* [WORK TO BE COMPLETED]
Where the records below show a line containing "- v = 2 waits", start copying; end with the line containing "- v = 4 waits", and copy it too.

* [SOURCE DATA]

Start of Block

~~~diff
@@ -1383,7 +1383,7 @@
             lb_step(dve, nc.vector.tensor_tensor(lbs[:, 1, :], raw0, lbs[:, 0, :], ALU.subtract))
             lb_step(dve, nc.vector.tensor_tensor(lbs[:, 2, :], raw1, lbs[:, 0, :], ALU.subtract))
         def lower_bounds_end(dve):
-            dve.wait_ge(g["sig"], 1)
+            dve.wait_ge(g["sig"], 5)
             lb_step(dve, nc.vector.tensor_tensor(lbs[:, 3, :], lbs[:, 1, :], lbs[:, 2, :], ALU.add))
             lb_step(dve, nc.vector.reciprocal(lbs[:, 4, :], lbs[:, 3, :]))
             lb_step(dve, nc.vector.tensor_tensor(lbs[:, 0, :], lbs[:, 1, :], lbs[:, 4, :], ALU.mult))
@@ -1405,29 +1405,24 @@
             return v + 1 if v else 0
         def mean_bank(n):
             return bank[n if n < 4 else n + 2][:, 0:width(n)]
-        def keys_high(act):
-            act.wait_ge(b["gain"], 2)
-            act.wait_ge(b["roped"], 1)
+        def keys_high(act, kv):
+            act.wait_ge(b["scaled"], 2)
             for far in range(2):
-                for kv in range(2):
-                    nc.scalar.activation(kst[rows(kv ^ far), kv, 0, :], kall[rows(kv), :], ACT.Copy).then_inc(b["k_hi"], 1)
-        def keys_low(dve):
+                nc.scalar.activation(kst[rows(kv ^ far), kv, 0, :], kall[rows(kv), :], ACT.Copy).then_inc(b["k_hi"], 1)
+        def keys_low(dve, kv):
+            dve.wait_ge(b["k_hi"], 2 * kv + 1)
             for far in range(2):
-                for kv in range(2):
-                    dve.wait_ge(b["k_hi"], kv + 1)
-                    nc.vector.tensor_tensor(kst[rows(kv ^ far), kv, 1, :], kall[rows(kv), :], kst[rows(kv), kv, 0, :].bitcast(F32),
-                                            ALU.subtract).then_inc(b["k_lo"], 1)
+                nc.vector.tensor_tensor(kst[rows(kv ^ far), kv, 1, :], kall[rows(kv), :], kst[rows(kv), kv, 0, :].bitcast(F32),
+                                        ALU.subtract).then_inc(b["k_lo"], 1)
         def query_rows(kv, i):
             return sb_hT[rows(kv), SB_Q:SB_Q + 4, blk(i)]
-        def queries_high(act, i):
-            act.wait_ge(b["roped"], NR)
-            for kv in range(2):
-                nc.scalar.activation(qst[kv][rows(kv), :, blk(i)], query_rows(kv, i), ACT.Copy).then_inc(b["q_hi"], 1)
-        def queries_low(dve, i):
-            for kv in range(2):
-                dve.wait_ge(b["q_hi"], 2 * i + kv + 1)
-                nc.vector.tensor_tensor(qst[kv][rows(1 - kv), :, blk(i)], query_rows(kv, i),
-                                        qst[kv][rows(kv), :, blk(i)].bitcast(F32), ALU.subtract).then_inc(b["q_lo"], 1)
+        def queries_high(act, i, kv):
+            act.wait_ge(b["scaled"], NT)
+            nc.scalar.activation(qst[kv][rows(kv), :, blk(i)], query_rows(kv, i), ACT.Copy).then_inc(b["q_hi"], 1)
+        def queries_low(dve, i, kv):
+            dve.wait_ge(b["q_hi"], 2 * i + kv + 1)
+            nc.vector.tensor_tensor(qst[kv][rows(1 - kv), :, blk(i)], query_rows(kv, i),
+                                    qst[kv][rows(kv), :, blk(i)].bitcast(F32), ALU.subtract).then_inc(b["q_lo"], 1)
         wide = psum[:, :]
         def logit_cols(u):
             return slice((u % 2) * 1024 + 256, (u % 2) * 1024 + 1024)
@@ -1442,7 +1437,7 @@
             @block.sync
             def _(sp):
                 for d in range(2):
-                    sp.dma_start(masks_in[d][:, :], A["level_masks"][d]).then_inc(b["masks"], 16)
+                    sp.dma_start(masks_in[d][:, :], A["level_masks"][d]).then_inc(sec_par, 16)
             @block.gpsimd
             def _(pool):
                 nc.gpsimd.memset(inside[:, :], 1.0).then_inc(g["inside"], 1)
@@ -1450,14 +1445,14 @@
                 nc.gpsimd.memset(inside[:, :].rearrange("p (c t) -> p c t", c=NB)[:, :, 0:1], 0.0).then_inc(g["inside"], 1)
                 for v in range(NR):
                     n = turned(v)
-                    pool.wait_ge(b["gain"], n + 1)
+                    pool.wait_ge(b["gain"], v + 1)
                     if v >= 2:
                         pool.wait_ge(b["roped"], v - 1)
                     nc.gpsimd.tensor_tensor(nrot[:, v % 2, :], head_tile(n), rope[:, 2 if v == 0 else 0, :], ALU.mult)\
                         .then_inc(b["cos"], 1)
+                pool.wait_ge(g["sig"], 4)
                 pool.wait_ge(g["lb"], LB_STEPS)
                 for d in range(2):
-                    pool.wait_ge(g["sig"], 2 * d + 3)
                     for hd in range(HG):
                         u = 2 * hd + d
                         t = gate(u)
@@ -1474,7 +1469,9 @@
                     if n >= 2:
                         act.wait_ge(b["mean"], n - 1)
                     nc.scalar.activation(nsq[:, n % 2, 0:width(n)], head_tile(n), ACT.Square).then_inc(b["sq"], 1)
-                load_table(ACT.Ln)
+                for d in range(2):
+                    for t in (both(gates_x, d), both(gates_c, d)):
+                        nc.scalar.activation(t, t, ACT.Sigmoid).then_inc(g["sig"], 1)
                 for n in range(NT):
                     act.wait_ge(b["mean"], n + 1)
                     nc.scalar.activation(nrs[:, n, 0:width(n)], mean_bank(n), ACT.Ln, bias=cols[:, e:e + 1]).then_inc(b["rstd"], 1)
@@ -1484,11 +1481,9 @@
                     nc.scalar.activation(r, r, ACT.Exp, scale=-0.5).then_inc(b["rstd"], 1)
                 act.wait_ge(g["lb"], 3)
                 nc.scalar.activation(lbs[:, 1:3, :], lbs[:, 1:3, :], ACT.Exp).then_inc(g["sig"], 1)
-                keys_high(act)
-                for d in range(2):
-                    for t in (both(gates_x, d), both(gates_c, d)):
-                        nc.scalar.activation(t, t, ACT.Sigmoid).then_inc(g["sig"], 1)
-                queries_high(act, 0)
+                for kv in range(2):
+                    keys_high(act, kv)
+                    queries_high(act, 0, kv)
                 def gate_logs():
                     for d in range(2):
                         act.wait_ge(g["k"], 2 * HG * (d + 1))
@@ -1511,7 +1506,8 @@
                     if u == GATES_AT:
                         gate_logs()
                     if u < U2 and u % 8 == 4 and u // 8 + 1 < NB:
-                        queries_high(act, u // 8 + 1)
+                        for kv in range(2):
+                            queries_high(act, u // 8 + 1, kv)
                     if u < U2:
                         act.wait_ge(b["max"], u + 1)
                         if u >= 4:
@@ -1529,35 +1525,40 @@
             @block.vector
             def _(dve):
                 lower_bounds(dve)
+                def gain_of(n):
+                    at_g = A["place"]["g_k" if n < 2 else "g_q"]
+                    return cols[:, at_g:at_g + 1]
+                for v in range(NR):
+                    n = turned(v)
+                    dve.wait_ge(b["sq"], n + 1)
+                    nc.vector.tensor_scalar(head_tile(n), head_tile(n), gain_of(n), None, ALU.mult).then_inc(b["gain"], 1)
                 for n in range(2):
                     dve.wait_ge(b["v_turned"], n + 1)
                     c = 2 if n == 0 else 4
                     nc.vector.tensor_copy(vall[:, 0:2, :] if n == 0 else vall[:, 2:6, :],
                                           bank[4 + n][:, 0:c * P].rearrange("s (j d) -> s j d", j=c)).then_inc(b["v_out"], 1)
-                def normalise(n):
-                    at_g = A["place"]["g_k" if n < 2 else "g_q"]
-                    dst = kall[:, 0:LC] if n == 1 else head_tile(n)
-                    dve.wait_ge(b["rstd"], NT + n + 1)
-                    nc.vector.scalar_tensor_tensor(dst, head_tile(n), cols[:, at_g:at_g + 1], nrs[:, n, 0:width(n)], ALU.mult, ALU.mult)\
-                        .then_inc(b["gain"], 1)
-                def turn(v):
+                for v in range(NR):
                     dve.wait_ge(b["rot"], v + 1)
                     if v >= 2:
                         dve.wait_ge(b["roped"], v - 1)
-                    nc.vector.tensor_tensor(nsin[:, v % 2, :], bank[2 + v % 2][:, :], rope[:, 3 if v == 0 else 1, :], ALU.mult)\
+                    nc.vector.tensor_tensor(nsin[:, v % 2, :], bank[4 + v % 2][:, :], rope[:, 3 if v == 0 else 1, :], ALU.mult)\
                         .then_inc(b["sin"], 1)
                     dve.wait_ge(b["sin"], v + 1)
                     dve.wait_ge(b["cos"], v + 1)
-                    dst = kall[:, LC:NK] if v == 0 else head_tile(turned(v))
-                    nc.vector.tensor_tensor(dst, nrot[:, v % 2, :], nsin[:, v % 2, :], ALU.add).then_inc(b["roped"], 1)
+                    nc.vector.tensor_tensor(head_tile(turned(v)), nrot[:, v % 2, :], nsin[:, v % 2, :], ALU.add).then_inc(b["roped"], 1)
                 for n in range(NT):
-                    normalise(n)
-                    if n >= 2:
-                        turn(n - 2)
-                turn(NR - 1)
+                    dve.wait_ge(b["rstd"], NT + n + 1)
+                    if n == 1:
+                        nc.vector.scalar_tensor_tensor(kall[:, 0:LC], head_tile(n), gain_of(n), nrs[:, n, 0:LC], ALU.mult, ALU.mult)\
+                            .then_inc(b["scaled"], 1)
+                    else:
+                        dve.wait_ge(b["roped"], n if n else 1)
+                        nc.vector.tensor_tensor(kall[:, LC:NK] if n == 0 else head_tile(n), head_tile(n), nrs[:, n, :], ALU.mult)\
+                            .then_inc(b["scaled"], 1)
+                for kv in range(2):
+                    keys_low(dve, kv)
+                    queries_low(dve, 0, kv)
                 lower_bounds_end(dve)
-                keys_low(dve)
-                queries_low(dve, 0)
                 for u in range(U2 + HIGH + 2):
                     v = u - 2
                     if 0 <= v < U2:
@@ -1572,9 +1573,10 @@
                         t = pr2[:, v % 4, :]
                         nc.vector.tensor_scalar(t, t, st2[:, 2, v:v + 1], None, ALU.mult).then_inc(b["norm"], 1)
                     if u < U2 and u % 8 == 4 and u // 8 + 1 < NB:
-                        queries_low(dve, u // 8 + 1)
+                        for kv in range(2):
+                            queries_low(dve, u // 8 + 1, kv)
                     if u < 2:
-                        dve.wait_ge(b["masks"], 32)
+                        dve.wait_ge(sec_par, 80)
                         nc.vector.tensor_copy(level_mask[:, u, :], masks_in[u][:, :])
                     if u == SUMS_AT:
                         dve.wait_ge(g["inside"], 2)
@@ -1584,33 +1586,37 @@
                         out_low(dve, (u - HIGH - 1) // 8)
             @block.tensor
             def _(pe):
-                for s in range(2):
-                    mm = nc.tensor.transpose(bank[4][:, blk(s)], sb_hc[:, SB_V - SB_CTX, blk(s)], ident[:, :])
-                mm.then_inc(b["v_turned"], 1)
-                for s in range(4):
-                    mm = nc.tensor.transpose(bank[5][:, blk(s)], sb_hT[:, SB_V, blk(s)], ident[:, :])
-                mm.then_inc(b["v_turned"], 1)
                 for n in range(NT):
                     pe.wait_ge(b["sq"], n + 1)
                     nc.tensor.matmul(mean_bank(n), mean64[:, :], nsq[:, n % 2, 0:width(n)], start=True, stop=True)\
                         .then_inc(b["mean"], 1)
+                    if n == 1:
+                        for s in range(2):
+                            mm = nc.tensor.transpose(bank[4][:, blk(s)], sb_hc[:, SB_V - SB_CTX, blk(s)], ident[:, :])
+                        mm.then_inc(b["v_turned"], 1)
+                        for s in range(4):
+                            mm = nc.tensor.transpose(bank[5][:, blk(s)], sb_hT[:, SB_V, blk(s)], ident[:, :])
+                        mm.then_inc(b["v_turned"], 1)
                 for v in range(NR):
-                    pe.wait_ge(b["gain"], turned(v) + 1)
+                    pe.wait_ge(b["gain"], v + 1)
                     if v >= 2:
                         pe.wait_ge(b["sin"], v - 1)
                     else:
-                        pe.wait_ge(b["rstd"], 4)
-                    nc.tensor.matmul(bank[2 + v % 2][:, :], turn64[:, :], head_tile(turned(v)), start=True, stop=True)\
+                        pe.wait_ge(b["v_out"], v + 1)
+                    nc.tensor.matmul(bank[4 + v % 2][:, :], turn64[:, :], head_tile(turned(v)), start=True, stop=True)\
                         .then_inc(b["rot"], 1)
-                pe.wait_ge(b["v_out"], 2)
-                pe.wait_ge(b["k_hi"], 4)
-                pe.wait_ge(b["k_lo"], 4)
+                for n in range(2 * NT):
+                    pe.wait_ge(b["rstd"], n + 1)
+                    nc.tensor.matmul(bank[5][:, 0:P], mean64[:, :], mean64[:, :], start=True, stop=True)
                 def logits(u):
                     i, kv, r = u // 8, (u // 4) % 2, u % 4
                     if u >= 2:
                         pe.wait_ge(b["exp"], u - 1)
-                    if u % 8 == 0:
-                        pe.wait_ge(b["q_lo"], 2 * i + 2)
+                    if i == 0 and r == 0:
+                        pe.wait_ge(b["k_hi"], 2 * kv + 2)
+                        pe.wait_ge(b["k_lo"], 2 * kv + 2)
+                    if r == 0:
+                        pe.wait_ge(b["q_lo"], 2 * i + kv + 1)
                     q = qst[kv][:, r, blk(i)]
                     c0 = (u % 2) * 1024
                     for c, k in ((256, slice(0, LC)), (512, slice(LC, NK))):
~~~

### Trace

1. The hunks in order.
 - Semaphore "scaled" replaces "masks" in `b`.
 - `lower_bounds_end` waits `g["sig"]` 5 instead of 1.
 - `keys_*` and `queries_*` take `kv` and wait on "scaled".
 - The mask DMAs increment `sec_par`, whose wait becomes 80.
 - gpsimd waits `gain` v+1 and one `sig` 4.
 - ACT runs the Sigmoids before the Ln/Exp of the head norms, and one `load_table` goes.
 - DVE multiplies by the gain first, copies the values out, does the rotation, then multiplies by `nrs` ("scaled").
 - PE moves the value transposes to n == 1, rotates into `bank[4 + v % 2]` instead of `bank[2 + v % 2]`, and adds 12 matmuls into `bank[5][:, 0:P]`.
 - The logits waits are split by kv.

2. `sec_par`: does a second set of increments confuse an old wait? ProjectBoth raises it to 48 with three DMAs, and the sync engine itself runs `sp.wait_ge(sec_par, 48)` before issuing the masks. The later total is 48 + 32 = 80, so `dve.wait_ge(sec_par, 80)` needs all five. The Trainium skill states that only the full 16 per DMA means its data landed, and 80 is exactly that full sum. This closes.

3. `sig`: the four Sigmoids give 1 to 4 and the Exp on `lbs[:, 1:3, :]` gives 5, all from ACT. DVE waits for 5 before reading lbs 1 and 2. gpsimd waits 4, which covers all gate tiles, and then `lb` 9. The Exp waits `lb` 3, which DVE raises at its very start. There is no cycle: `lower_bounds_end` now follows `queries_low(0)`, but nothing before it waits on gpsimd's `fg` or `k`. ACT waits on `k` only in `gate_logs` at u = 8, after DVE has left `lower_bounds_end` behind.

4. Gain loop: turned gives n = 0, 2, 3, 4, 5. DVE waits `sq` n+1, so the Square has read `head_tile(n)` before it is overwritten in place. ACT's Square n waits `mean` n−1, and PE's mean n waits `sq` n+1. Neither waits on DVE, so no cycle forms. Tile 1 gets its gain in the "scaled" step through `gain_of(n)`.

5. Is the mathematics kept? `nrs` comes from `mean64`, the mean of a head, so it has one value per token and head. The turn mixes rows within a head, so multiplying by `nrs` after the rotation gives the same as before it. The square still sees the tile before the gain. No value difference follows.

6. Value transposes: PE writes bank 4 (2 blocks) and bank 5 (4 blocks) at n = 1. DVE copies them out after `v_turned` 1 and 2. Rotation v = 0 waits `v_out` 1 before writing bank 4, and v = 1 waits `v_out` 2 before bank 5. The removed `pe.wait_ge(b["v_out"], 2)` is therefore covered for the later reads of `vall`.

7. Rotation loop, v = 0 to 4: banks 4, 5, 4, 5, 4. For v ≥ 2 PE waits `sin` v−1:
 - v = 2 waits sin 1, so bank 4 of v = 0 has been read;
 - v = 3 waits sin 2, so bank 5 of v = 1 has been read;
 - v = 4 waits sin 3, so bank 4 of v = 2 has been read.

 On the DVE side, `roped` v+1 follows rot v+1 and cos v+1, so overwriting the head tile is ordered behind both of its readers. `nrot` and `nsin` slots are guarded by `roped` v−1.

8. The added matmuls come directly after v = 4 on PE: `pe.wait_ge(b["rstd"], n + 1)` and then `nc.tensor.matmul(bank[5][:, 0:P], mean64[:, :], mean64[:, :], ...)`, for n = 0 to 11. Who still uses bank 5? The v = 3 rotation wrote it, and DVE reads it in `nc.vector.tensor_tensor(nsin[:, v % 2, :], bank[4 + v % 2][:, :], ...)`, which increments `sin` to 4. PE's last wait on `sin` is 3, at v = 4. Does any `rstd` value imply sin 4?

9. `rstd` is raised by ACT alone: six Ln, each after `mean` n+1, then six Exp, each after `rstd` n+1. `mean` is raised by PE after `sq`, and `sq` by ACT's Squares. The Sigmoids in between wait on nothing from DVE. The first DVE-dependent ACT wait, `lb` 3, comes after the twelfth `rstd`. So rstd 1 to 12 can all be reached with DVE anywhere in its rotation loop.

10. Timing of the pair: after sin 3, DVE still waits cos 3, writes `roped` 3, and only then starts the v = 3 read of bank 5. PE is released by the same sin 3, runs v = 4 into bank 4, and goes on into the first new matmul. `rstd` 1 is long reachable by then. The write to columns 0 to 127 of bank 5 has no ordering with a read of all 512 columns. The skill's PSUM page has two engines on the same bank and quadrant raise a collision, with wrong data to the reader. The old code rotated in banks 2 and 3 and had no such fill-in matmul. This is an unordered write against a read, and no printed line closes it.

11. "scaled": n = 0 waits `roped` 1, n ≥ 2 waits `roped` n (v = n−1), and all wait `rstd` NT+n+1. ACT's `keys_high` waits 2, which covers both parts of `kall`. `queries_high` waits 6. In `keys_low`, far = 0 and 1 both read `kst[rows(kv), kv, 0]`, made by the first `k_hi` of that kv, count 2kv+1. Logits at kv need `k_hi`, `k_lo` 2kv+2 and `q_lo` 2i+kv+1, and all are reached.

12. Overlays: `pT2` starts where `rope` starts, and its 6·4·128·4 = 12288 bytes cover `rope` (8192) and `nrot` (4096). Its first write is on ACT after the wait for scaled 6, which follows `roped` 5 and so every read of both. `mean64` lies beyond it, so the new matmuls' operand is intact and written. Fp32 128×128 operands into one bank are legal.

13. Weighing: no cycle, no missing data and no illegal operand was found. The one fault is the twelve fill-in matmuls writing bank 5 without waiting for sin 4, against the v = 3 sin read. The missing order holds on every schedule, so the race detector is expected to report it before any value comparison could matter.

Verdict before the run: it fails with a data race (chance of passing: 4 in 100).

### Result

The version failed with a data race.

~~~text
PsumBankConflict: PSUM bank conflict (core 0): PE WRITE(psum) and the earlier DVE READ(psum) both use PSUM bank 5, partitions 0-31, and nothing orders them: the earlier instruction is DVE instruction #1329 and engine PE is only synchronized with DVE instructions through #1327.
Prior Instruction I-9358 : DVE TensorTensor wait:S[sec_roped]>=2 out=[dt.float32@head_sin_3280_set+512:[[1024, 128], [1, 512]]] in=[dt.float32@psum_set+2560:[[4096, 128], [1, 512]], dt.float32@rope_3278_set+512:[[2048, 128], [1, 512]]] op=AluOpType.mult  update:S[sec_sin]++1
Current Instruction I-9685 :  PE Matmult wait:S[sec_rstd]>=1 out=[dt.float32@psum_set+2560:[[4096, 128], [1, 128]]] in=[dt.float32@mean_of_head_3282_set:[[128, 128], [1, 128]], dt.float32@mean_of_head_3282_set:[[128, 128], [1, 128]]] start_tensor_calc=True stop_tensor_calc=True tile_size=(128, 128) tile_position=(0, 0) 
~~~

End of Block

* [SOLVED PROBLEM]
 - v = 2 waits sin 1, so bank 4 of v = 0 has been read;
 - v = 3 waits sin 2, so bank 5 of v = 1 has been read;
 - v = 4 waits sin 3, so bank 4 of v = 2 has been read.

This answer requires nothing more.